[Start of Attachment]

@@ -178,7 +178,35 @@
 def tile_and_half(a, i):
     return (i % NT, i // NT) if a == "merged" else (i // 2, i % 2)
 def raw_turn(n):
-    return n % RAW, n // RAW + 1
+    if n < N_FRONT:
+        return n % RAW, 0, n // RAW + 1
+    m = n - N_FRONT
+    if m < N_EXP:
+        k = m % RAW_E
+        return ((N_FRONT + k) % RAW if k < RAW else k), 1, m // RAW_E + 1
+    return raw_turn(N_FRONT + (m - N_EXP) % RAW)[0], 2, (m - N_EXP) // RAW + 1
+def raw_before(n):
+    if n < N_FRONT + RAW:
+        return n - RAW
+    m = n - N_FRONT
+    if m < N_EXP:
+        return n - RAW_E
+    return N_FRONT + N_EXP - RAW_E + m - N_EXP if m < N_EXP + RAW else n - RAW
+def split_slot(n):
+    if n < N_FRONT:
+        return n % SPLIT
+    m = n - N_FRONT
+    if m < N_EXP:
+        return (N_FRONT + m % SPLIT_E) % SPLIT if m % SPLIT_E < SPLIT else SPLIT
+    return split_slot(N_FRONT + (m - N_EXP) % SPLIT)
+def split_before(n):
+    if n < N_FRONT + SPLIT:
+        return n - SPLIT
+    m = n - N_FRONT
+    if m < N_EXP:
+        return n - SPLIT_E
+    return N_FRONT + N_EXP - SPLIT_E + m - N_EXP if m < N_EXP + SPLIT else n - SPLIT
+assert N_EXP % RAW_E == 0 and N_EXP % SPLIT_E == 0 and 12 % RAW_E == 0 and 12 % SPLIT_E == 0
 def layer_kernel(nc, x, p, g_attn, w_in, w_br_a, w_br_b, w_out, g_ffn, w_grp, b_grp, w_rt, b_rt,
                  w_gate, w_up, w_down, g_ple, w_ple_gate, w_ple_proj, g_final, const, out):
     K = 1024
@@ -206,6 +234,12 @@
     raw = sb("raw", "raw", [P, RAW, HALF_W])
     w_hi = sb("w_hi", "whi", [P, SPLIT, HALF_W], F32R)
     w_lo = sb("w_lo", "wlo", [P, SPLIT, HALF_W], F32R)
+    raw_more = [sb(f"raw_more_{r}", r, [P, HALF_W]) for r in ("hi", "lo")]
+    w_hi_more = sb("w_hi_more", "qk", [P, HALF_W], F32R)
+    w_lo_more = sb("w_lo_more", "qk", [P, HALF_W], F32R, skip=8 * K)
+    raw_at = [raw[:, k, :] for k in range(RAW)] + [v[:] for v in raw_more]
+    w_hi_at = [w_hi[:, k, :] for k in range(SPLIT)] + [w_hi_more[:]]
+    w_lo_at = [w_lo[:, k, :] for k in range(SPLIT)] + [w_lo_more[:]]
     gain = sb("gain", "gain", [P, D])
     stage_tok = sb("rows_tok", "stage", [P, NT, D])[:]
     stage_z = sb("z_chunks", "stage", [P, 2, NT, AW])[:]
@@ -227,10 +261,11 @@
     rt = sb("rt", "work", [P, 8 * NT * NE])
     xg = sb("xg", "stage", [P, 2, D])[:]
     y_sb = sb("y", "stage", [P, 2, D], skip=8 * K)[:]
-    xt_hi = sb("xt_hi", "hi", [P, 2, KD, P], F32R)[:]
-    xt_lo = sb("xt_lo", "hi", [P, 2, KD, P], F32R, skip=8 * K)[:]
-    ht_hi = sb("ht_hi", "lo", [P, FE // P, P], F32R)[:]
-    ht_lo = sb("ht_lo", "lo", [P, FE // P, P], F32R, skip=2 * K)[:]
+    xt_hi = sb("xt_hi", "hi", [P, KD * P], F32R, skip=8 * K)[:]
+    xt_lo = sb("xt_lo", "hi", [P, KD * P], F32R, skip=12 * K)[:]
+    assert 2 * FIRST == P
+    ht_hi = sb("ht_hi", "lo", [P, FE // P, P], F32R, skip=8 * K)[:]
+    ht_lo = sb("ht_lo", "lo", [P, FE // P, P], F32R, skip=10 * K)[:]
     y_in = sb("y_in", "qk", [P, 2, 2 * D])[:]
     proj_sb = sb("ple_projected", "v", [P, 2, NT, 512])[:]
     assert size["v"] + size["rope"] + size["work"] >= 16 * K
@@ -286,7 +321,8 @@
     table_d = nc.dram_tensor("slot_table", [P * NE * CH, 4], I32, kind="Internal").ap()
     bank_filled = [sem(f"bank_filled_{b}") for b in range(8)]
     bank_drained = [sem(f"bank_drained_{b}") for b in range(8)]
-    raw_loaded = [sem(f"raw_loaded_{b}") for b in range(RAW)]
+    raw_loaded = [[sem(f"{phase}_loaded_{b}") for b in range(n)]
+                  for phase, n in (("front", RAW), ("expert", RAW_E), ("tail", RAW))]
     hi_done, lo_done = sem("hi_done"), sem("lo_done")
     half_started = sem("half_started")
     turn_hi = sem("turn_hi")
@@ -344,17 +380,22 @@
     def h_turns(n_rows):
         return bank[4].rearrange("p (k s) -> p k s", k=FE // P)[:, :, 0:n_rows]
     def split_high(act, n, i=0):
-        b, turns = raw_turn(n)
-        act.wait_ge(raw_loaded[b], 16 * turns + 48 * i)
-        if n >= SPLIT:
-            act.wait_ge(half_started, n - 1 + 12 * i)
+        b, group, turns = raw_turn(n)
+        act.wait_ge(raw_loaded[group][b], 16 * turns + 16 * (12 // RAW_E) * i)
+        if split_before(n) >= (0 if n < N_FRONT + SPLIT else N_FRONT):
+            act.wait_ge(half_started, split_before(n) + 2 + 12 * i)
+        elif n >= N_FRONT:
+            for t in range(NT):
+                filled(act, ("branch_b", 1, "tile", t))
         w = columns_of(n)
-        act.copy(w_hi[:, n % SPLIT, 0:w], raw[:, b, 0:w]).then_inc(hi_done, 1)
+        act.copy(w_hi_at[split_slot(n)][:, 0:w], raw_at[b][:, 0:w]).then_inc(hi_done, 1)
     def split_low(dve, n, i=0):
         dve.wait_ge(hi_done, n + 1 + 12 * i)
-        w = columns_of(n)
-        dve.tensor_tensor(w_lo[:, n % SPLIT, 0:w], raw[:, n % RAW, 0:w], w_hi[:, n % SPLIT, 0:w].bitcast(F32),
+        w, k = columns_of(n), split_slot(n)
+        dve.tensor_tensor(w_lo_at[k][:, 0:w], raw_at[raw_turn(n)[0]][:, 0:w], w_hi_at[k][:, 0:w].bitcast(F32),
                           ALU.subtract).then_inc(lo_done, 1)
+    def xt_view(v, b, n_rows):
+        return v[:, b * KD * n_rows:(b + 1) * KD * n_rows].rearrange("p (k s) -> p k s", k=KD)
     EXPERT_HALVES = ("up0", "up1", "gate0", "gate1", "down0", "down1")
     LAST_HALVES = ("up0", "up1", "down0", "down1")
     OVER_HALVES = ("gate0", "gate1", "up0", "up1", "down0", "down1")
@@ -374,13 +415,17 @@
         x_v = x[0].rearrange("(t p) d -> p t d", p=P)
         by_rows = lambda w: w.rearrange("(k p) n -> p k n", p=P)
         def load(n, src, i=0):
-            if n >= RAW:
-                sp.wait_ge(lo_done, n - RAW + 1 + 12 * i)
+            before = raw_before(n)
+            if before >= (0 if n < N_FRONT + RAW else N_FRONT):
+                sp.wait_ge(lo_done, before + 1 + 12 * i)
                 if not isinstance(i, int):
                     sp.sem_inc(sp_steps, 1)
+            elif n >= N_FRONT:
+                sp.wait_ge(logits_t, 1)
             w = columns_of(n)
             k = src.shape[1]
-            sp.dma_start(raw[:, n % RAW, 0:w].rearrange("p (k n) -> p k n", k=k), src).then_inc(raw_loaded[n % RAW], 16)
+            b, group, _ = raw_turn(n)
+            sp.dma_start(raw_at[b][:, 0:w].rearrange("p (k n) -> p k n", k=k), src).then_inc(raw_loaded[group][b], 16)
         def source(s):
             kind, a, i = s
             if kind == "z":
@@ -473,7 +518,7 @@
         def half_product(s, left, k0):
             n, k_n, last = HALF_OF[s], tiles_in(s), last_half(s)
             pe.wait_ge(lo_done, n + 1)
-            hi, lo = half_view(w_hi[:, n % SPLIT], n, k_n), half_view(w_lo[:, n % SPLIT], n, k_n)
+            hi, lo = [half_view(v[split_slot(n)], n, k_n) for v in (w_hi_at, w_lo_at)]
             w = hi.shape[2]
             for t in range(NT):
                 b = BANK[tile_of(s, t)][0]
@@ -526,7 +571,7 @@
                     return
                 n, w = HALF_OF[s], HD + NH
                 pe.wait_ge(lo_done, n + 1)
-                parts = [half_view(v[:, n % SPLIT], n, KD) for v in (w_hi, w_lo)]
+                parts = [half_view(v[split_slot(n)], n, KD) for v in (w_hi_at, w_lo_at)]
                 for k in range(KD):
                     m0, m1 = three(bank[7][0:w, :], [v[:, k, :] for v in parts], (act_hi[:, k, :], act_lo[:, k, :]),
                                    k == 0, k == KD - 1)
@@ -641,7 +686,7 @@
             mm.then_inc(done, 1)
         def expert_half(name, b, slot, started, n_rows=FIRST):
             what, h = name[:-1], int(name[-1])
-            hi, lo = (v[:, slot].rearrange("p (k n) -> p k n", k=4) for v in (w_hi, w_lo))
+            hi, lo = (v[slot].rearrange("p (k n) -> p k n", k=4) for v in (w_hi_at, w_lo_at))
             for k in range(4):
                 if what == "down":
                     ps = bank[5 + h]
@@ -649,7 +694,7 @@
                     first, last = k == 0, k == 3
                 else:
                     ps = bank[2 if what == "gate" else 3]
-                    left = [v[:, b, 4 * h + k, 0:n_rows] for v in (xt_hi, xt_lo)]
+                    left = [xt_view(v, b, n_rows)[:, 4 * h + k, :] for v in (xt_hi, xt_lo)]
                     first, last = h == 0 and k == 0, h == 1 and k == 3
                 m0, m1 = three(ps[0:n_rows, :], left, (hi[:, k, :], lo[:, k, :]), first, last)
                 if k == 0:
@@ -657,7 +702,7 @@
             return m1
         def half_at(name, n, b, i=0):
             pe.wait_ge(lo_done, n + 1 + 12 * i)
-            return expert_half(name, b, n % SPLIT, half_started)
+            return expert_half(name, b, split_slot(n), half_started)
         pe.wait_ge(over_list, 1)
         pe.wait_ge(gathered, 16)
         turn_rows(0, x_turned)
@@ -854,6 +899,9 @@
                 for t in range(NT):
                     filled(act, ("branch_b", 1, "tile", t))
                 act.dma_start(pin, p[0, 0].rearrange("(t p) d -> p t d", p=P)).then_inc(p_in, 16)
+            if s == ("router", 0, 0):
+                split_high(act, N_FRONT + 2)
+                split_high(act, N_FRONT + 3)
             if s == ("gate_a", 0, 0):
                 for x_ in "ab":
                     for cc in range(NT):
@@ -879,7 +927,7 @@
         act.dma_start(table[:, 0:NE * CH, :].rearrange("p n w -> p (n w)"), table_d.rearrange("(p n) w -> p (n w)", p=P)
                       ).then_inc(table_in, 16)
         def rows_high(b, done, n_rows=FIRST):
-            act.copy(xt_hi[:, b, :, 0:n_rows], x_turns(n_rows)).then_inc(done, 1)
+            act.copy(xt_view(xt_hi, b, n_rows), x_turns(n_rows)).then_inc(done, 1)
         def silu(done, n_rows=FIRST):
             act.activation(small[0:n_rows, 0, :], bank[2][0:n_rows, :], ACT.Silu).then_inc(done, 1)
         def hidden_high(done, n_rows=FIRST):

[End of Attachment]

> Exercise instructions:
Here the job is to transcribe the lines from the first line of the data through the line containing "12 % SPLIT_E == 0", inclusive, exactly and with nothing else.

> Response:
@@ -178,7 +178,35 @@
 def tile_and_half(a, i):
     return (i % NT, i // NT) if a == "merged" else (i // 2, i % 2)
 def raw_turn(n):
-    return n % RAW, n // RAW + 1
+    if n < N_FRONT:
+        return n % RAW, 0, n // RAW + 1
+    m = n - N_FRONT
+    if m < N_EXP:
+        k = m % RAW_E
+        return ((N_FRONT + k) % RAW if k < RAW else k), 1, m // RAW_E + 1
+    return raw_turn(N_FRONT + (m - N_EXP) % RAW)[0], 2, (m - N_EXP) // RAW + 1
+def raw_before(n):
+    if n < N_FRONT + RAW:
+        return n - RAW
+    m = n - N_FRONT
+    if m < N_EXP:
+        return n - RAW_E
+    return N_FRONT + N_EXP - RAW_E + m - N_EXP if m < N_EXP + RAW else n - RAW
+def split_slot(n):
+    if n < N_FRONT:
+        return n % SPLIT
+    m = n - N_FRONT
+    if m < N_EXP:
+        return (N_FRONT + m % SPLIT_E) % SPLIT if m % SPLIT_E < SPLIT else SPLIT
+    return split_slot(N_FRONT + (m - N_EXP) % SPLIT)
+def split_before(n):
+    if n < N_FRONT + SPLIT:
+        return n - SPLIT
+    m = n - N_FRONT
+    if m < N_EXP:
+        return n - SPLIT_E
+    return N_FRONT + N_EXP - SPLIT_E + m - N_EXP if m < N_EXP + SPLIT else n - SPLIT
+assert N_EXP % RAW_E == 0 and N_EXP % SPLIT_E == 0 and 12 % RAW_E == 0 and 12 % SPLIT_E == 0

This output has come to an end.